EXERCISE.
In the material below, find each line with the word "match" and list it.

--- START ---

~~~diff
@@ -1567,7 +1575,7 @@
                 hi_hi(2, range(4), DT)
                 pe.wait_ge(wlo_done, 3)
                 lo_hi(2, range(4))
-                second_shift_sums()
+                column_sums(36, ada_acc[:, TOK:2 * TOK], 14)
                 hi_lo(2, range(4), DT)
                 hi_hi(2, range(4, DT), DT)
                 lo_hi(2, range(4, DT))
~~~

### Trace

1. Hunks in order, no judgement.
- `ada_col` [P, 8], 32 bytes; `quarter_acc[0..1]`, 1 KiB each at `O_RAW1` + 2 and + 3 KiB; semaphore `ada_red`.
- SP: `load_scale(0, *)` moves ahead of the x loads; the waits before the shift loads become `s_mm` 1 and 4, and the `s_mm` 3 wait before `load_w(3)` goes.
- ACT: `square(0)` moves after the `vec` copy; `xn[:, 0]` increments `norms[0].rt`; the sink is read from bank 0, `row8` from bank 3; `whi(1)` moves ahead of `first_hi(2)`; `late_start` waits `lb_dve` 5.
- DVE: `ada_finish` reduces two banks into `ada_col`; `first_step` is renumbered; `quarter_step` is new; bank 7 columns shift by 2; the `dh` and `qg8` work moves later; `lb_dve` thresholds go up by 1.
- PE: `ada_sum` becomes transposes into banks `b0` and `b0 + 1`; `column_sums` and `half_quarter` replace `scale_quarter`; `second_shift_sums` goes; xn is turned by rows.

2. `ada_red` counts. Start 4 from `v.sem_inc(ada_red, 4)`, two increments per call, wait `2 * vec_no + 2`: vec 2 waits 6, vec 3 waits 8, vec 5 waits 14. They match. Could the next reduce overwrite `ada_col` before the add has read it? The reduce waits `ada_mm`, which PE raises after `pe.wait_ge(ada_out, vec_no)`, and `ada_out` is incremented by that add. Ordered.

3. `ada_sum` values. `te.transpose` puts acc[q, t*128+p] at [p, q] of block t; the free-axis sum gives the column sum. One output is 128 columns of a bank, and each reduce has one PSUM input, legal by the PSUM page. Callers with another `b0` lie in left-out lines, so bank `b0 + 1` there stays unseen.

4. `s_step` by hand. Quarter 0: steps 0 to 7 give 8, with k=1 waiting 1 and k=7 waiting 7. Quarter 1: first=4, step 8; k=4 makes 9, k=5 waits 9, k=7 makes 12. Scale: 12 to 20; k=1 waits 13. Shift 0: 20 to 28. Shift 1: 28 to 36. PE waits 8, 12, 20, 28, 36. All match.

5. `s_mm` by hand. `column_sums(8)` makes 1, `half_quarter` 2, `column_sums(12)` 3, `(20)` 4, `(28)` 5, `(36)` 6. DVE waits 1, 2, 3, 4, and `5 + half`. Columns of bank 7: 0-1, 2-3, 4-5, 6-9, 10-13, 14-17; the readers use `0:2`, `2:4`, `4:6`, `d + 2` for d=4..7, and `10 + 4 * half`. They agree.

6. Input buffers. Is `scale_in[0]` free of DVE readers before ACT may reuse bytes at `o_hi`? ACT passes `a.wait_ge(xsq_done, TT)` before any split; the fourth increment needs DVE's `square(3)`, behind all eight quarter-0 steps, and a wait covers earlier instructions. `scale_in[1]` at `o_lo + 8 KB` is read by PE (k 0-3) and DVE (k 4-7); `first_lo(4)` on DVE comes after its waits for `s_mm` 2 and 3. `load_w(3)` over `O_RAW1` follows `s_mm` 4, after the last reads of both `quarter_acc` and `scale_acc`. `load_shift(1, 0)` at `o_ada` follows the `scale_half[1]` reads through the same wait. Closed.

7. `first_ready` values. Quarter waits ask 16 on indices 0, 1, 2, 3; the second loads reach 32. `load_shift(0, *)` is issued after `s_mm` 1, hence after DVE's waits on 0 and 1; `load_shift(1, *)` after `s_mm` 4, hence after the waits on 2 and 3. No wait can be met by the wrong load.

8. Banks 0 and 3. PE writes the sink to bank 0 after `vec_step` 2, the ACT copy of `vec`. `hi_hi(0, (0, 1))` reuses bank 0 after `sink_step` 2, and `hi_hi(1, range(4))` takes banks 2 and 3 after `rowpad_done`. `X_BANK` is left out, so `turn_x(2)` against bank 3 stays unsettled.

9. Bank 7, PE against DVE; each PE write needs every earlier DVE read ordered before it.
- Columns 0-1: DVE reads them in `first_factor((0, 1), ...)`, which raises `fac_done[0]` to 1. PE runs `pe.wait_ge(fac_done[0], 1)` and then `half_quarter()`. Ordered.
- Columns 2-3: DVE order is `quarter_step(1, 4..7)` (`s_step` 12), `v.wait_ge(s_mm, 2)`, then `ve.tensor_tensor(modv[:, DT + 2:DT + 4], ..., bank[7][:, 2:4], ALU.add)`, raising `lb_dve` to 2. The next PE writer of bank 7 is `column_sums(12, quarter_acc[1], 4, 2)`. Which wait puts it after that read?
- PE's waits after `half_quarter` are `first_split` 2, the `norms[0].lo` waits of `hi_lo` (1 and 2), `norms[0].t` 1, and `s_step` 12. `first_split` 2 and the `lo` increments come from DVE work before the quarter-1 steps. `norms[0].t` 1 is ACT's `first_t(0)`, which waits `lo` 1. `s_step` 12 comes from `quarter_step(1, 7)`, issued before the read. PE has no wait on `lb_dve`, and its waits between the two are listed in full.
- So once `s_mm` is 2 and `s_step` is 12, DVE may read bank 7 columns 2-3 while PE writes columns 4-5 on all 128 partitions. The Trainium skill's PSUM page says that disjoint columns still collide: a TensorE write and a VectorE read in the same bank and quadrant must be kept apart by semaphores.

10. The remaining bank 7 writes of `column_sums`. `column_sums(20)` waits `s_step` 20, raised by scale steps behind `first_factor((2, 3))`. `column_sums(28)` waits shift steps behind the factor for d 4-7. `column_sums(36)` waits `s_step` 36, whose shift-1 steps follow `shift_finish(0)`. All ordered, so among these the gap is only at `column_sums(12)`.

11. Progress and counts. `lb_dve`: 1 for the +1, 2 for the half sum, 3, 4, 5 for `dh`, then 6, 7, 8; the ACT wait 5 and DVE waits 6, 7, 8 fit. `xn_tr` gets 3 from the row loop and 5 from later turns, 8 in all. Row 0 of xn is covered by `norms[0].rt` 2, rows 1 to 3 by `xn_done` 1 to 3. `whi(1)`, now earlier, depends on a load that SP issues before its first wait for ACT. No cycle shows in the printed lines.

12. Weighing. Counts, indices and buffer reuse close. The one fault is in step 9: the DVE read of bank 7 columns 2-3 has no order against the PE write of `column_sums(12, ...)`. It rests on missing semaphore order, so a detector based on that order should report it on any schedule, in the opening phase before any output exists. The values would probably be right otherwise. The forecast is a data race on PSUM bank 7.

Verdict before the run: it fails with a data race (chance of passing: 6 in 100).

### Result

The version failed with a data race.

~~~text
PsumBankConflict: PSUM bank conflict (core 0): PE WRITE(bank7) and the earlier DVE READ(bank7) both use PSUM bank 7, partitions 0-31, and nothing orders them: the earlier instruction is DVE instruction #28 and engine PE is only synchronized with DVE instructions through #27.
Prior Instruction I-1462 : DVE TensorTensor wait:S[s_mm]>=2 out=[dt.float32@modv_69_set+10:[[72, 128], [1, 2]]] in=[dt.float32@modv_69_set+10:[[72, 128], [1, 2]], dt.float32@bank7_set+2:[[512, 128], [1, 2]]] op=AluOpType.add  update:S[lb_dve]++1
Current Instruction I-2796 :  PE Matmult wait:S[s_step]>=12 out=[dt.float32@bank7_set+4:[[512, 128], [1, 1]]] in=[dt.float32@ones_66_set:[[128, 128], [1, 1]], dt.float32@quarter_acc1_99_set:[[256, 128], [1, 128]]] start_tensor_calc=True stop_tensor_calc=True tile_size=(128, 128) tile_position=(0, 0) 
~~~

--- END ---
--- START ---

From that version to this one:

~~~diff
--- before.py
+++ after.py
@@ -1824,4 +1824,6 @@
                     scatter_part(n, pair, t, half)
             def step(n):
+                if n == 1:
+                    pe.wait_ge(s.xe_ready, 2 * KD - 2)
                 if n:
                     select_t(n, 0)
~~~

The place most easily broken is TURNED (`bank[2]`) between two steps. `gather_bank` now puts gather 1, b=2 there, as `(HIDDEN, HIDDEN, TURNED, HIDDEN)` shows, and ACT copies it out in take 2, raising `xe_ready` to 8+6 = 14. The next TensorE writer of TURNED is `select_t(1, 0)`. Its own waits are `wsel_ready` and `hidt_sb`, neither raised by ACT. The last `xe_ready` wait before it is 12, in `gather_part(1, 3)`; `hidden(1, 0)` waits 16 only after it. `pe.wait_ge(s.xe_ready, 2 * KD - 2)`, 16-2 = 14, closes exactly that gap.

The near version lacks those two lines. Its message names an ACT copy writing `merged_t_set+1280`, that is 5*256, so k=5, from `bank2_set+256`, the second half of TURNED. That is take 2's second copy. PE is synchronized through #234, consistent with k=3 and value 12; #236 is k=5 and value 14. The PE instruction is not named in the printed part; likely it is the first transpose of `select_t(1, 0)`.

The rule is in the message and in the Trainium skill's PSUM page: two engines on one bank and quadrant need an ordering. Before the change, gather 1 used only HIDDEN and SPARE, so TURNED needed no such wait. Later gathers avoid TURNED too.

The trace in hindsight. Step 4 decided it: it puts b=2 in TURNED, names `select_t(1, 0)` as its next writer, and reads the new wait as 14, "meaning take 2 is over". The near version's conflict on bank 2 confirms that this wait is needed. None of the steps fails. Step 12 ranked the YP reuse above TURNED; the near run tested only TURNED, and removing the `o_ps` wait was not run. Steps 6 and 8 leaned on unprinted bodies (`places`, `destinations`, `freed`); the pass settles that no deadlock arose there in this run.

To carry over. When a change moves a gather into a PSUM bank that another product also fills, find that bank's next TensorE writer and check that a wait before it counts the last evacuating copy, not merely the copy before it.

--- END ---
--- START ---

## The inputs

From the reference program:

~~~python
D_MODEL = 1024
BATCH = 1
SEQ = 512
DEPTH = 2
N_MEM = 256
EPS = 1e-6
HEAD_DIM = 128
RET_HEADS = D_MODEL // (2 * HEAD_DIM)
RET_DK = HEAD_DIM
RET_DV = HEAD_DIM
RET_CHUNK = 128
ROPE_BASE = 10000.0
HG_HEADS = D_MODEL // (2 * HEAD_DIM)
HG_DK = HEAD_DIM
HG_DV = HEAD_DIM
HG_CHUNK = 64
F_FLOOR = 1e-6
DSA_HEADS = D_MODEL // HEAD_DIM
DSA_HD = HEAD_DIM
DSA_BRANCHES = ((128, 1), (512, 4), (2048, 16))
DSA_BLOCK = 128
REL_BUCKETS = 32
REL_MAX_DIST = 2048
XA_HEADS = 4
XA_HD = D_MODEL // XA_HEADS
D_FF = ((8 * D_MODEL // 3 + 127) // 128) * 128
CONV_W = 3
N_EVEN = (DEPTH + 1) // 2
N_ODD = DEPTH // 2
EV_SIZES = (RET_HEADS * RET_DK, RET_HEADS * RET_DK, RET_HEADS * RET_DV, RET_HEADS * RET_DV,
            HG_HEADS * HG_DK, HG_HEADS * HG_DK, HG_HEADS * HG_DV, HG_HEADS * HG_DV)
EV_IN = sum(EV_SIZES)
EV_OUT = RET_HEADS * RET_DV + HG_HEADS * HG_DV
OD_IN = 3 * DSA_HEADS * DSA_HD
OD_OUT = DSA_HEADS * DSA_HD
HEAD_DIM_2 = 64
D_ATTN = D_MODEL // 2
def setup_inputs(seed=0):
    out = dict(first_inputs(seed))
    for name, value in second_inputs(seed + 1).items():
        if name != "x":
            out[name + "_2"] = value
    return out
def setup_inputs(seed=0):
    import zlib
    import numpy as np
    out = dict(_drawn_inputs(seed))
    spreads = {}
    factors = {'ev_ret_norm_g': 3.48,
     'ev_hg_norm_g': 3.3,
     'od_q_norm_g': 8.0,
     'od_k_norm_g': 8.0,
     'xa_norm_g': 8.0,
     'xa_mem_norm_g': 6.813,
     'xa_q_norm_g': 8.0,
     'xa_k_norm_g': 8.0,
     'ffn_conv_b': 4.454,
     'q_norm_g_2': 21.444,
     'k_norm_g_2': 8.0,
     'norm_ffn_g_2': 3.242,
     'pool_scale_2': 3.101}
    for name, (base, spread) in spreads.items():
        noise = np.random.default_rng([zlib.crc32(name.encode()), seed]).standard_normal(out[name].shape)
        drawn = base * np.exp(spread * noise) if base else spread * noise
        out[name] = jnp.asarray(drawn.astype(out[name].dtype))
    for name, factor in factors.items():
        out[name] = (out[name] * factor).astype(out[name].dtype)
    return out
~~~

--- END ---

EXPECTED OUTPUT.
2. `ada_red` counts. Start 4 from `v.sem_inc(ada_red, 4)`, two increments per call, wait `2 * vec_no + 2`: vec 2 waits 6, vec 3 waits 8, vec 5 waits 14. They match. Could the next reduce overwrite `ada_col` before the add has read it? The reduce waits `ada_mm`, which PE raises after `pe.wait_ge(ada_out, vec_no)`, and `ada_out` is incremented by that add. Ordered.
4. `s_step` by hand. Quarter 0: steps 0 to 7 give 8, with k=1 waiting 1 and k=7 waiting 7. Quarter 1: first=4, step 8; k=4 makes 9, k=5 waits 9, k=7 makes 12. Scale: 12 to 20; k=1 waits 13. Shift 0: 20 to 28. Shift 1: 28 to 36. PE waits 8, 12, 20, 28, 36. All match.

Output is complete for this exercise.